## [Task directions]
Exactly how many lines of the data below include the string "lambda"? State the number and nothing more.

## [Entries shown]
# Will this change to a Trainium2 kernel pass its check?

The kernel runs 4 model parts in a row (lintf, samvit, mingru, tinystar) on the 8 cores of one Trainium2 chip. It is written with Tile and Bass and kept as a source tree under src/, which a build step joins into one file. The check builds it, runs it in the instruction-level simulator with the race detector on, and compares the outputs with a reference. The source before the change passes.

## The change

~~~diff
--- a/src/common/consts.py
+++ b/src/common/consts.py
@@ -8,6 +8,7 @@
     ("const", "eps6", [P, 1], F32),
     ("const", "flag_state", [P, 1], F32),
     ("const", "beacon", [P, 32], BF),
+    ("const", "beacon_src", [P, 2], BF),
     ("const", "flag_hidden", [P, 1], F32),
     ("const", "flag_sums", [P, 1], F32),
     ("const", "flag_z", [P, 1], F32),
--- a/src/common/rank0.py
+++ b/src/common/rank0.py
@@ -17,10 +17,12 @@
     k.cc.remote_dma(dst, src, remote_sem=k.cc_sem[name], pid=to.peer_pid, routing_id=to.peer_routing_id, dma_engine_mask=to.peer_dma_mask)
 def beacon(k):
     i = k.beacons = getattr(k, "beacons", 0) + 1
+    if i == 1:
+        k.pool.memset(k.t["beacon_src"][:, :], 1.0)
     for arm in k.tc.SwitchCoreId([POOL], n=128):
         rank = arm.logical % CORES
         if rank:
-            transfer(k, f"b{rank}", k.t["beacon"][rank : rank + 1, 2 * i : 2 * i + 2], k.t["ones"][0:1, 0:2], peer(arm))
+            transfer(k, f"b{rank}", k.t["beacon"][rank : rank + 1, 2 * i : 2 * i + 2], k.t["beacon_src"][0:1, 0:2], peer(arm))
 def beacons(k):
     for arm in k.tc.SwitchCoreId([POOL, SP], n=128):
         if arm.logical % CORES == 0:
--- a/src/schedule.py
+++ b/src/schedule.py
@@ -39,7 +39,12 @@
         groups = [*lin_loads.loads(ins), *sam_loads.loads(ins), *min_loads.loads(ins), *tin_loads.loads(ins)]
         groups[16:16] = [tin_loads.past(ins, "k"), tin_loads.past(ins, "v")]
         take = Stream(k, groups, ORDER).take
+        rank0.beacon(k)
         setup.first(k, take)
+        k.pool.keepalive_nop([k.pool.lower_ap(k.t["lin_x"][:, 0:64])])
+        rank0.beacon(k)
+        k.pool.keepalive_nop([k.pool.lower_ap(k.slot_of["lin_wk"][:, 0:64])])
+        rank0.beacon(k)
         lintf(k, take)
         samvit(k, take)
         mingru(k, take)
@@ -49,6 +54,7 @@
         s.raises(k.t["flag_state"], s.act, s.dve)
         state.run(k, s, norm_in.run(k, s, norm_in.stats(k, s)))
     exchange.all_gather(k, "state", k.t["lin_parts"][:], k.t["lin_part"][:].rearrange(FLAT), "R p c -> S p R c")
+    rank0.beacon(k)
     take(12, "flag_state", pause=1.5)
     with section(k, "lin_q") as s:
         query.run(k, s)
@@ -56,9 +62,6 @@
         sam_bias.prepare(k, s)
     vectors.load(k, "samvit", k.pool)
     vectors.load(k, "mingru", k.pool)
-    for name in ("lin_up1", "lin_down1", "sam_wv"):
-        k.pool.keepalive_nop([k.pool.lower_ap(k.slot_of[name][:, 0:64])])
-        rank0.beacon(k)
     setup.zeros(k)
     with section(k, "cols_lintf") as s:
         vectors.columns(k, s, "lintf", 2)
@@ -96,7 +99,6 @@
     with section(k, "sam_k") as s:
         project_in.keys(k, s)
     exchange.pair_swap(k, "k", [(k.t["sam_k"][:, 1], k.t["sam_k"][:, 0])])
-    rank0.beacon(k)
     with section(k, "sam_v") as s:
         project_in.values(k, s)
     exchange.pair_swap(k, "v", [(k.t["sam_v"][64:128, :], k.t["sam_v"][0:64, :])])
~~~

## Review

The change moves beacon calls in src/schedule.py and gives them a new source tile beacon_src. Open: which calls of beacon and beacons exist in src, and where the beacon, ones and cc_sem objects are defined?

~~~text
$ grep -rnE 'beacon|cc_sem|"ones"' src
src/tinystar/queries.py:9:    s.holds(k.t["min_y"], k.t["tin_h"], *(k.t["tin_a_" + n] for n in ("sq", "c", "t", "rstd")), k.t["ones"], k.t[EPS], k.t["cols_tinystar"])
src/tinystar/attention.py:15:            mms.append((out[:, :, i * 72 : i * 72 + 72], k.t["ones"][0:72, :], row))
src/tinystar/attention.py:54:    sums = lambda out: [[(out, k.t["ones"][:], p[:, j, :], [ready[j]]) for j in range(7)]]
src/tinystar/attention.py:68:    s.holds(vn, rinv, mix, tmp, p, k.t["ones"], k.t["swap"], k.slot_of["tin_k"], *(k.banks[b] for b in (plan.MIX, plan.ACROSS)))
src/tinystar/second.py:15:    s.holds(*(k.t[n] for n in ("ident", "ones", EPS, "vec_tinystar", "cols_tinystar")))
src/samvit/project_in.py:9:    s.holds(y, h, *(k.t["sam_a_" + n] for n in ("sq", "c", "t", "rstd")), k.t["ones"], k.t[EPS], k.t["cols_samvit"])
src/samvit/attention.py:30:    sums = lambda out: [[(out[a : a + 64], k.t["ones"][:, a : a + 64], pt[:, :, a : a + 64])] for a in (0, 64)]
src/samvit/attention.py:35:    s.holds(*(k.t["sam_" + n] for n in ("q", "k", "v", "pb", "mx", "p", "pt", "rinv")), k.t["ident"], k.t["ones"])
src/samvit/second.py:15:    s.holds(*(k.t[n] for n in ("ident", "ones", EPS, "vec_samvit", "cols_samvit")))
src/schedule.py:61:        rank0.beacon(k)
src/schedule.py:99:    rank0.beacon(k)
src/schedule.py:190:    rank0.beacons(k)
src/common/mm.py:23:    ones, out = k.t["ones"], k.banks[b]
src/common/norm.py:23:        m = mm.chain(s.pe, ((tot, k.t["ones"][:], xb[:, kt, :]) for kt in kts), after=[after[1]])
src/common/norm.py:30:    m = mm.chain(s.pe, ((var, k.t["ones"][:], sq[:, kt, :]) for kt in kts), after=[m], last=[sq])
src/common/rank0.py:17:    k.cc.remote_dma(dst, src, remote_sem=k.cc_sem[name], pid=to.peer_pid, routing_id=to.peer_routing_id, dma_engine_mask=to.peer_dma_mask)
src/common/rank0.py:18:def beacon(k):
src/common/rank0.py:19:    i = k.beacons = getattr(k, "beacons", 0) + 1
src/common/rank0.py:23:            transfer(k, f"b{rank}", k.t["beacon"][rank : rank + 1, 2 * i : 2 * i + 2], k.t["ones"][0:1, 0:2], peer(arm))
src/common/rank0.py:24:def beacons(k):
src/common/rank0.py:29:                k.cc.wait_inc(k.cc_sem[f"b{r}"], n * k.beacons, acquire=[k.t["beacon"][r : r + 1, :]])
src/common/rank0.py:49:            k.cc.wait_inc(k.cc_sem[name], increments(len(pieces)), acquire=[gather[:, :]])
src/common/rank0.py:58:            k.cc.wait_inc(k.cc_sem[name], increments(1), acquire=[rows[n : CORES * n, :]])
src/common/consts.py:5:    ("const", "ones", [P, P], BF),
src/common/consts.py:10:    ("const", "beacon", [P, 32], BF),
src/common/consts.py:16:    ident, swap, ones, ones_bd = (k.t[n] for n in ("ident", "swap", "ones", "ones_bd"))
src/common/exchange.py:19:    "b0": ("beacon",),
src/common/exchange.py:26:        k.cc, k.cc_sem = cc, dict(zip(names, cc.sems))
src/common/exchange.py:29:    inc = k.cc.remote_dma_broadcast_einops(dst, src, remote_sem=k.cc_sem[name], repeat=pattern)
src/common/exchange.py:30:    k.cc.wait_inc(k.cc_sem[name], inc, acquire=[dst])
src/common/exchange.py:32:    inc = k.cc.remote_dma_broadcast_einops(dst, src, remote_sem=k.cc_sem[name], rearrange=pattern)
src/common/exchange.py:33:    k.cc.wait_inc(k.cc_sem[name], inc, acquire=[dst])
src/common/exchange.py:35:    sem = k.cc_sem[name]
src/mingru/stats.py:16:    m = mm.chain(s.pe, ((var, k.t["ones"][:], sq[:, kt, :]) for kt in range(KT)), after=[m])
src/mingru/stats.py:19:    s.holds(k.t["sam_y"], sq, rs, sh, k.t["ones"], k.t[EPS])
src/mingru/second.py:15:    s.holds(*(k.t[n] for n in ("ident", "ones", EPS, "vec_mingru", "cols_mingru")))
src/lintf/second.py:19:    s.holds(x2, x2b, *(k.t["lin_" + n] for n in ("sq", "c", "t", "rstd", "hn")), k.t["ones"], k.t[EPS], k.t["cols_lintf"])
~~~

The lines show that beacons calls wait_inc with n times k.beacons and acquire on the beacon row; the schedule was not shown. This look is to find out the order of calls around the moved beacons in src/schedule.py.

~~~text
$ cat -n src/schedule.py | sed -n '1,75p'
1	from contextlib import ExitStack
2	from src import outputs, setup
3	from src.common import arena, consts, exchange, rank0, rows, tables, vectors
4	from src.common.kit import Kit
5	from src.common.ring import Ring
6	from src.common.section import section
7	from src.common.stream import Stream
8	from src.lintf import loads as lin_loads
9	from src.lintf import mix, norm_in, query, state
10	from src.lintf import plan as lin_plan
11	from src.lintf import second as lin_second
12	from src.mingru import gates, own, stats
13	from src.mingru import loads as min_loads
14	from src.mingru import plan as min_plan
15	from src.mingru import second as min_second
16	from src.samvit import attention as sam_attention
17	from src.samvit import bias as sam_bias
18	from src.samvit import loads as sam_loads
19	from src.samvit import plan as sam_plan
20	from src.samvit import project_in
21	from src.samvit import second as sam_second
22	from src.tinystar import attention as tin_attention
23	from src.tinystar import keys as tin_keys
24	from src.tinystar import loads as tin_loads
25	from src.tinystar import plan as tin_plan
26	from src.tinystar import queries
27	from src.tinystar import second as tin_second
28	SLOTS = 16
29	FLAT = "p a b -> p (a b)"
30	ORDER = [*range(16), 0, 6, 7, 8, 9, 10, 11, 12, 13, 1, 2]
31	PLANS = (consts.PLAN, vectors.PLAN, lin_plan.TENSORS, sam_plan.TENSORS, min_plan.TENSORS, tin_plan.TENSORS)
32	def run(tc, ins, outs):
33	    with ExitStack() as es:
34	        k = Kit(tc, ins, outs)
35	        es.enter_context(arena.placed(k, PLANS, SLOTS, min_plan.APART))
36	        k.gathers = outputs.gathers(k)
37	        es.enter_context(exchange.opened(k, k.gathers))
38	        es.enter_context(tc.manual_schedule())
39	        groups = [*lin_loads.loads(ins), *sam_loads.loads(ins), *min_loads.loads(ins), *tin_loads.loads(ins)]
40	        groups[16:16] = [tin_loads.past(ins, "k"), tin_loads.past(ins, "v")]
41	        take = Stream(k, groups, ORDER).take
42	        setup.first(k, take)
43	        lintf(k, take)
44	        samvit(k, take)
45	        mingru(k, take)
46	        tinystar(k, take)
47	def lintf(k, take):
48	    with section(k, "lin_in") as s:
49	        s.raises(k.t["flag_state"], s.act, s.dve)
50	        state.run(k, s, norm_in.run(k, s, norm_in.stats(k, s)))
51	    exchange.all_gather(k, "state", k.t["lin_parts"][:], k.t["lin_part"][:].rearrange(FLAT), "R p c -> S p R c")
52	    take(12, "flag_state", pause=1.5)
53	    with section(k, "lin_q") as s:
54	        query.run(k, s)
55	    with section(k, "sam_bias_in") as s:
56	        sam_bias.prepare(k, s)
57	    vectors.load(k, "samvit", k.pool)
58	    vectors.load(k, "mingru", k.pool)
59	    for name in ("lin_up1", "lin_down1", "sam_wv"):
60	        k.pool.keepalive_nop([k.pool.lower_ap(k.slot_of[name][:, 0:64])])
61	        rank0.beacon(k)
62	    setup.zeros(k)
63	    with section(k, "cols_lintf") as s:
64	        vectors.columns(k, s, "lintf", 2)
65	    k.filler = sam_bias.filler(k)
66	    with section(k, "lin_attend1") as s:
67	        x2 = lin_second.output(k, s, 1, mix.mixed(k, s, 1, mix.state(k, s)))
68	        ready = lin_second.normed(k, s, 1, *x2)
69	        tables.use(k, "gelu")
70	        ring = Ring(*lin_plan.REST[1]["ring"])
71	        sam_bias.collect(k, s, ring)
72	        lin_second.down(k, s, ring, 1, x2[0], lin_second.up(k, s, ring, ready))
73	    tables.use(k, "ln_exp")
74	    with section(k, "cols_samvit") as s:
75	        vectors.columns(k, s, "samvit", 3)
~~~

## [Result for this exercise]
2